● **Working data**:
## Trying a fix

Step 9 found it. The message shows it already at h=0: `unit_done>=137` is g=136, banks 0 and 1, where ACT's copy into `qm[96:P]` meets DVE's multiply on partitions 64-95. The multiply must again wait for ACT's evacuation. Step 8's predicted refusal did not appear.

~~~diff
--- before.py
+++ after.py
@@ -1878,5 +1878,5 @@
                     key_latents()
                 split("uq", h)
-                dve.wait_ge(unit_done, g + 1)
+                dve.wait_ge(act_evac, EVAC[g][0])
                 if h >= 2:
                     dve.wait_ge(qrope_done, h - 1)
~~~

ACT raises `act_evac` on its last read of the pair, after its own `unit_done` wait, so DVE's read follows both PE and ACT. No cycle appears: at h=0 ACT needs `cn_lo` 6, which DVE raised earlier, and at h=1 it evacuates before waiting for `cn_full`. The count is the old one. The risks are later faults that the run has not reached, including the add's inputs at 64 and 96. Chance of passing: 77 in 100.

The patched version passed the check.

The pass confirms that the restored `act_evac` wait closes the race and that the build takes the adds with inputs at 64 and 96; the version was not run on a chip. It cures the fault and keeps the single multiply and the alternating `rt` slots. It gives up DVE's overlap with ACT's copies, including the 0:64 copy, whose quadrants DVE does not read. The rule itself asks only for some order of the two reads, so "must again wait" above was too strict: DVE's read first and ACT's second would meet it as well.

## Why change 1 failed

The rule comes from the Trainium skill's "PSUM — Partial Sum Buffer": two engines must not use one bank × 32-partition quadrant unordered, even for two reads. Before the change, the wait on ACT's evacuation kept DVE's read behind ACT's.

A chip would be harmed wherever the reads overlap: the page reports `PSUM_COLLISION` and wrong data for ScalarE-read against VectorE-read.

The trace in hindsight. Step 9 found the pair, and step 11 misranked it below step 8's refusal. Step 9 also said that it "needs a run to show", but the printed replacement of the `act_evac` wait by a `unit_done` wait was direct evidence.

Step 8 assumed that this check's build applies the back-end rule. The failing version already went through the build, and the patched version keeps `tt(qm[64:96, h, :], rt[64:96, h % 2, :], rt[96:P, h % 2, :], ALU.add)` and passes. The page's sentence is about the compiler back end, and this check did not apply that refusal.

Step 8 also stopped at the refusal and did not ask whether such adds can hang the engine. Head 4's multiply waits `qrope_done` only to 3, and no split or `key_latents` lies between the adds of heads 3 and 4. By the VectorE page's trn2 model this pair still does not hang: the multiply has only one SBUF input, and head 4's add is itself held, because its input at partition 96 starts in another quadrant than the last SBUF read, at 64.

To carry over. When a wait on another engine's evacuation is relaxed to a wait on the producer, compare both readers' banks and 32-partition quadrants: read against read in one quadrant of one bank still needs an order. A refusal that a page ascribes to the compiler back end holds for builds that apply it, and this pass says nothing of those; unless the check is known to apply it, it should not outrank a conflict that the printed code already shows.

...

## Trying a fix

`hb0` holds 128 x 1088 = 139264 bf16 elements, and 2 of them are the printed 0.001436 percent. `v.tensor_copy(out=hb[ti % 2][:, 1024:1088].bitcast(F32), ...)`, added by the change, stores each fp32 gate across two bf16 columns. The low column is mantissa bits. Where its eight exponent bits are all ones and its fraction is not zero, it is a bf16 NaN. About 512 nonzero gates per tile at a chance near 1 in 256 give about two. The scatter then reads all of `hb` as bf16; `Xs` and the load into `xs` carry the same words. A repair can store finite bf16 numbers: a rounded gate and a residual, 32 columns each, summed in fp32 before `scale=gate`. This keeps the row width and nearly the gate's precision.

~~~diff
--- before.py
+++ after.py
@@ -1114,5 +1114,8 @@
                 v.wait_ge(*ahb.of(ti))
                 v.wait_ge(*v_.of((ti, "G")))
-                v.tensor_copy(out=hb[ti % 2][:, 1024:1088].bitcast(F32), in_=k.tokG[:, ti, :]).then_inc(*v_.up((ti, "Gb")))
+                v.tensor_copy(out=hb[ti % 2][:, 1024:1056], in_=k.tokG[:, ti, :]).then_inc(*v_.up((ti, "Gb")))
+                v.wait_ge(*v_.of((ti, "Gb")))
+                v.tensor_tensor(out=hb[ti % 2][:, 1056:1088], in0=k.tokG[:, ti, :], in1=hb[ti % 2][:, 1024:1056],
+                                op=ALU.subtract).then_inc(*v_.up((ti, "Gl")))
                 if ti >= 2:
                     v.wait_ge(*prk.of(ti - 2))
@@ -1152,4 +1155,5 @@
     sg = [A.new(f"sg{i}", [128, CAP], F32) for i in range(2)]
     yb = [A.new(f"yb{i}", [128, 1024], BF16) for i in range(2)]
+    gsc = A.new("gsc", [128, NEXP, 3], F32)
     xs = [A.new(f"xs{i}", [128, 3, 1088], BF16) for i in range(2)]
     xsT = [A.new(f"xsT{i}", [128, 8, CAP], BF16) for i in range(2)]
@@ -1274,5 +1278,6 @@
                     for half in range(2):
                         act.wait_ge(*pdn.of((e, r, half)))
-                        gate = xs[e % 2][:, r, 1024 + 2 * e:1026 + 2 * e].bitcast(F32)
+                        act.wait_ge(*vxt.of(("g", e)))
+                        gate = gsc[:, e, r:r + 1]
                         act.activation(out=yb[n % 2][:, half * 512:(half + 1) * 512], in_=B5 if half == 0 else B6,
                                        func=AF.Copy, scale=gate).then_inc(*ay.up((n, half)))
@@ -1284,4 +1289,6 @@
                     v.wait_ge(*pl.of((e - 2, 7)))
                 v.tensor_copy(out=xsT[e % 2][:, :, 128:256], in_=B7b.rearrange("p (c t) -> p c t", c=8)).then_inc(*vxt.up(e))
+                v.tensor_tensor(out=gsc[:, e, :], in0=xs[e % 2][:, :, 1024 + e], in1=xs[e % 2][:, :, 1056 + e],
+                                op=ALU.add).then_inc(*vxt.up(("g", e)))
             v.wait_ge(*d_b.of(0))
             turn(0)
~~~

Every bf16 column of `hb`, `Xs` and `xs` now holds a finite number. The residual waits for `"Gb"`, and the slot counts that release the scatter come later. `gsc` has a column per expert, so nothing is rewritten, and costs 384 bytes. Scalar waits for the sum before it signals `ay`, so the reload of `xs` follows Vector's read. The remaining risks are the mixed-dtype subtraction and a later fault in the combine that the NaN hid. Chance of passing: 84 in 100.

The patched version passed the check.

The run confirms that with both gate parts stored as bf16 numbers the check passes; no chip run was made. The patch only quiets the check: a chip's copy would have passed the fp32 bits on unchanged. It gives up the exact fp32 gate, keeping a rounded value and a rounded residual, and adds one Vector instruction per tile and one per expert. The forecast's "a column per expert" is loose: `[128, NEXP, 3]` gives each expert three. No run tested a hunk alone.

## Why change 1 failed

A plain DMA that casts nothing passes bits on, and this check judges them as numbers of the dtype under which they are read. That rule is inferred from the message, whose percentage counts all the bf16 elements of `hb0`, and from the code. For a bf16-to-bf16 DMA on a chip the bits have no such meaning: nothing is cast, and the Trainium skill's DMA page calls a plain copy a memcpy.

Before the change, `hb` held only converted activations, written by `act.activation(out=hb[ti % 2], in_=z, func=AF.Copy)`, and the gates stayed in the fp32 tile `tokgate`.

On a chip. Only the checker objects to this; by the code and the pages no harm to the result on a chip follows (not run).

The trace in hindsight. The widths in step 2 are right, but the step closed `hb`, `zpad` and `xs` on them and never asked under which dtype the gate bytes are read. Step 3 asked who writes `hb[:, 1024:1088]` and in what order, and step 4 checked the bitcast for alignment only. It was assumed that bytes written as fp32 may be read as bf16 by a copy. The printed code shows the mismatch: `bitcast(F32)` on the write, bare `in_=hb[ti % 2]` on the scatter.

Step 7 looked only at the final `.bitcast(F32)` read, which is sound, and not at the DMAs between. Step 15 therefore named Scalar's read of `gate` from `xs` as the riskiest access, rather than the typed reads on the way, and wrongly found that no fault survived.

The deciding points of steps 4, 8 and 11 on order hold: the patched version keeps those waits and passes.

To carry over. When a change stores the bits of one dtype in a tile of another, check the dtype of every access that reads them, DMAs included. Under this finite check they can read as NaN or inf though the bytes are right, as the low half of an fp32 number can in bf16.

* * *

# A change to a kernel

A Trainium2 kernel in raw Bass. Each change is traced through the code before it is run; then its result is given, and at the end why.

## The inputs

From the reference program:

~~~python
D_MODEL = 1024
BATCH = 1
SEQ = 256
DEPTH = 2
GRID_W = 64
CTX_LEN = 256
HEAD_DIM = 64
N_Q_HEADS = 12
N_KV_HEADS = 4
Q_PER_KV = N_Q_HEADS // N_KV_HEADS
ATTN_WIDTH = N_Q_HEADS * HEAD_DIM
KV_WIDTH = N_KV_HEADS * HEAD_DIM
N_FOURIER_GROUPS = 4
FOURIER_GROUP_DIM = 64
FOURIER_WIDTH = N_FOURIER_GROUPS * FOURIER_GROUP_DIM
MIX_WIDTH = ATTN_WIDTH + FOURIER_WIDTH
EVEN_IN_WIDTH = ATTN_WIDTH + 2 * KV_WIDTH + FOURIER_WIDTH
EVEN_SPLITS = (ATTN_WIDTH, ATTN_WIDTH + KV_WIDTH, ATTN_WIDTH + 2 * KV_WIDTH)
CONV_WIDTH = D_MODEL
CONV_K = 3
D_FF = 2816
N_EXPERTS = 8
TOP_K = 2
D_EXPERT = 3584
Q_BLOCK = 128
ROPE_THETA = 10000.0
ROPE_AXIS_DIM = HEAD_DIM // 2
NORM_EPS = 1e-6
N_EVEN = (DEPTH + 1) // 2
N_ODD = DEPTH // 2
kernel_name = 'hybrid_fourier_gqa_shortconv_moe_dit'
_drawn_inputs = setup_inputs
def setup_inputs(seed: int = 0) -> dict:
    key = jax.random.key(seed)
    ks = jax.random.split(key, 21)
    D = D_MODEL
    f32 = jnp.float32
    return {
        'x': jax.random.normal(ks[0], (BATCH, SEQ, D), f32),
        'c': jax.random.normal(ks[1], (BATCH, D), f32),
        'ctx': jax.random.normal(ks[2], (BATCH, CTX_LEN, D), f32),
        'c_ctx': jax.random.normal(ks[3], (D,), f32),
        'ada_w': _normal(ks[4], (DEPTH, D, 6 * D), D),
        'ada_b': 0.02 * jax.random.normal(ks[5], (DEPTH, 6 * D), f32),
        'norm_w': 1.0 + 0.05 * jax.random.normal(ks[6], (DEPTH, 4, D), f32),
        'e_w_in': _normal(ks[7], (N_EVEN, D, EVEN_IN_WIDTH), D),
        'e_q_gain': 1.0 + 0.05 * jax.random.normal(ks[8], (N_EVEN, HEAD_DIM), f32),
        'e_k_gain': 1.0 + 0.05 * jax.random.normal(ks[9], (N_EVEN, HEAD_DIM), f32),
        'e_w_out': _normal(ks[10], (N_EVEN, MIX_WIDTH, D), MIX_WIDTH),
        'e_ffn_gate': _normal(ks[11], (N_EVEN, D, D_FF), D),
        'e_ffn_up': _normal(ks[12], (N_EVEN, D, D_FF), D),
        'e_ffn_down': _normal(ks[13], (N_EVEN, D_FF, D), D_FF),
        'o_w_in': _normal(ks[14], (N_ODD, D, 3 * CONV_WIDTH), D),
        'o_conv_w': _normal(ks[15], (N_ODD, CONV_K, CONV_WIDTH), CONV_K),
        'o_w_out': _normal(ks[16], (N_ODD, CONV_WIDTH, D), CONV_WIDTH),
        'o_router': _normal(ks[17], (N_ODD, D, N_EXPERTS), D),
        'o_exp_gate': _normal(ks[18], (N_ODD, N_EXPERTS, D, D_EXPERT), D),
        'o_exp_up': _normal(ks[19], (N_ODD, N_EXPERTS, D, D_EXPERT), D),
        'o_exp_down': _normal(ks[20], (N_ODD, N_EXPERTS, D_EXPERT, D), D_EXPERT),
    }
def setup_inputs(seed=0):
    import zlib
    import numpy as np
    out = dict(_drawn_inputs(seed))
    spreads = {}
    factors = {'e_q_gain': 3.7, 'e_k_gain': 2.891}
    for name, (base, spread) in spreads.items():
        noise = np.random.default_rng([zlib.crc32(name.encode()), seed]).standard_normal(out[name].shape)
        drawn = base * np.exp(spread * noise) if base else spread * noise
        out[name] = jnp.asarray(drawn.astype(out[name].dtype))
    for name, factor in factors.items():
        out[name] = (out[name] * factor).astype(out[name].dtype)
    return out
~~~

● **To do**: Go through the listing above and write out exactly the lines starting with the one holding "-1274,5 +1278,6 @@" and running through the one holding "The run confirms", ends included, and no others.

● **Exercise solution**:
@@ -1274,5 +1278,6 @@
                     for half in range(2):
                         act.wait_ge(*pdn.of((e, r, half)))
-                        gate = xs[e % 2][:, r, 1024 + 2 * e:1026 + 2 * e].bitcast(F32)
+                        act.wait_ge(*vxt.of(("g", e)))
+                        gate = gsc[:, e, r:r + 1]
                         act.activation(out=yb[n % 2][:, half * 512:(half + 1) * 512], in_=B5 if half == 0 else B6,
                                        func=AF.Copy, scale=gate).then_inc(*ay.up((n, half)))
@@ -1284,4 +1289,6 @@
                     v.wait_ge(*pl.of((e - 2, 7)))
                 v.tensor_copy(out=xsT[e % 2][:, :, 128:256], in_=B7b.rearrange("p (c t) -> p c t", c=8)).then_inc(*vxt.up(e))
+                v.tensor_tensor(out=gsc[:, e, :], in0=xs[e % 2][:, :, 1024 + e], in1=xs[e % 2][:, :, 1056 + e],
+                                op=ALU.add).then_inc(*vxt.up(("g", e)))
             v.wait_ge(*d_b.of(0))
             turn(0)
~~~

Every bf16 column of `hb`, `Xs` and `xs` now holds a finite number. The residual waits for `"Gb"`, and the slot counts that release the scatter come later. `gsc` has a column per expert, so nothing is rewritten, and costs 384 bytes. Scalar waits for the sum before it signals `ay`, so the reload of `xs` follows Vector's read. The remaining risks are the mixed-dtype subtraction and a later fault in the combine that the NaN hid. Chance of passing: 84 in 100.

The patched version passed the check.

The run confirms that with both gate parts stored as bf16 numbers the check passes; no chip run was made. The patch only quiets the check: a chip's copy would have passed the fp32 bits on unchanged. It gives up the exact fp32 gate, keeping a rounded value and a rounded residual, and adds one Vector instruction per tile and one per expert. The forecast's "a column per expert" is loose: `[128, NEXP, 3]` gives each expert three. No run tested a hunk alone.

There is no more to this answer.